→ Saved data entries:
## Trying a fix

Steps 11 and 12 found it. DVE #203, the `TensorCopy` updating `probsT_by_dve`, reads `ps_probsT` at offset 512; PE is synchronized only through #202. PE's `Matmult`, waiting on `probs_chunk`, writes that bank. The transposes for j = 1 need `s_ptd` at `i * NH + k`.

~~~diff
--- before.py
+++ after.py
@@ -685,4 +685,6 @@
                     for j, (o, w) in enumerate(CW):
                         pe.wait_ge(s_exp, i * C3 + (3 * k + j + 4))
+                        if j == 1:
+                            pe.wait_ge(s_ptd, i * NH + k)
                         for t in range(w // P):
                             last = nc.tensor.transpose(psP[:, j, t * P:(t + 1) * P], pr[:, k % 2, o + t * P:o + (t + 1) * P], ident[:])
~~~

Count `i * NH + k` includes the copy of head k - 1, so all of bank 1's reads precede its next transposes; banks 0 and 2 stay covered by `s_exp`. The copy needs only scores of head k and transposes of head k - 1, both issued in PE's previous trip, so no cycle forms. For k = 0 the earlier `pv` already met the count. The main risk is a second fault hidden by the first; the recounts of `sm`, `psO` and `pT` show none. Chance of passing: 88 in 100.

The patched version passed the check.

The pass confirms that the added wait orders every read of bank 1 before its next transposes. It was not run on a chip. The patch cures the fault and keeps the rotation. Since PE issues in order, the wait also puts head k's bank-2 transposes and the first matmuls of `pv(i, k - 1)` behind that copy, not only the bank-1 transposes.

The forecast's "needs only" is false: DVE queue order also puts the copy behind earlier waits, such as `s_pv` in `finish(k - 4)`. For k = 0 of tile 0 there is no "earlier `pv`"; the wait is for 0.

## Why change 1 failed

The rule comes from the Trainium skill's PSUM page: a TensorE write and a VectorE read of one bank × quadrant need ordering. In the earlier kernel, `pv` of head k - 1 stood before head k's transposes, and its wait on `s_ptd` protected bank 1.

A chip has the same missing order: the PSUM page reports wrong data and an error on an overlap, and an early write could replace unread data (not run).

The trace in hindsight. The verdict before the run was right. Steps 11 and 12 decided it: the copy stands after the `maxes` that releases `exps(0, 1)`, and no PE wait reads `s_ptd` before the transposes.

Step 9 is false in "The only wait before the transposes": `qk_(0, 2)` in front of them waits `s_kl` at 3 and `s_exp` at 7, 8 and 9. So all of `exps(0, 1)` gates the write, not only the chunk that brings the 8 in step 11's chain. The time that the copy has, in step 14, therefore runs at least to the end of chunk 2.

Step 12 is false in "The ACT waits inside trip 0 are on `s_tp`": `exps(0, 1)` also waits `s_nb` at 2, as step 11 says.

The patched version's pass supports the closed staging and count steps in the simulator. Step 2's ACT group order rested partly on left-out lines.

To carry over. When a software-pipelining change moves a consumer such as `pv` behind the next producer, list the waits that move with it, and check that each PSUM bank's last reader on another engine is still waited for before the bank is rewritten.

→ WHAT YOU HAVE TO DO:
Every line in the records that holds the word "patched" should be copied into the answer.

→ RESPONSE TO THIS EXERCISE:
The patched version passed the check.
The patched version's pass supports the closed staging and count steps in the simulator. Step 2's ACT group order rested partly on left-out lines.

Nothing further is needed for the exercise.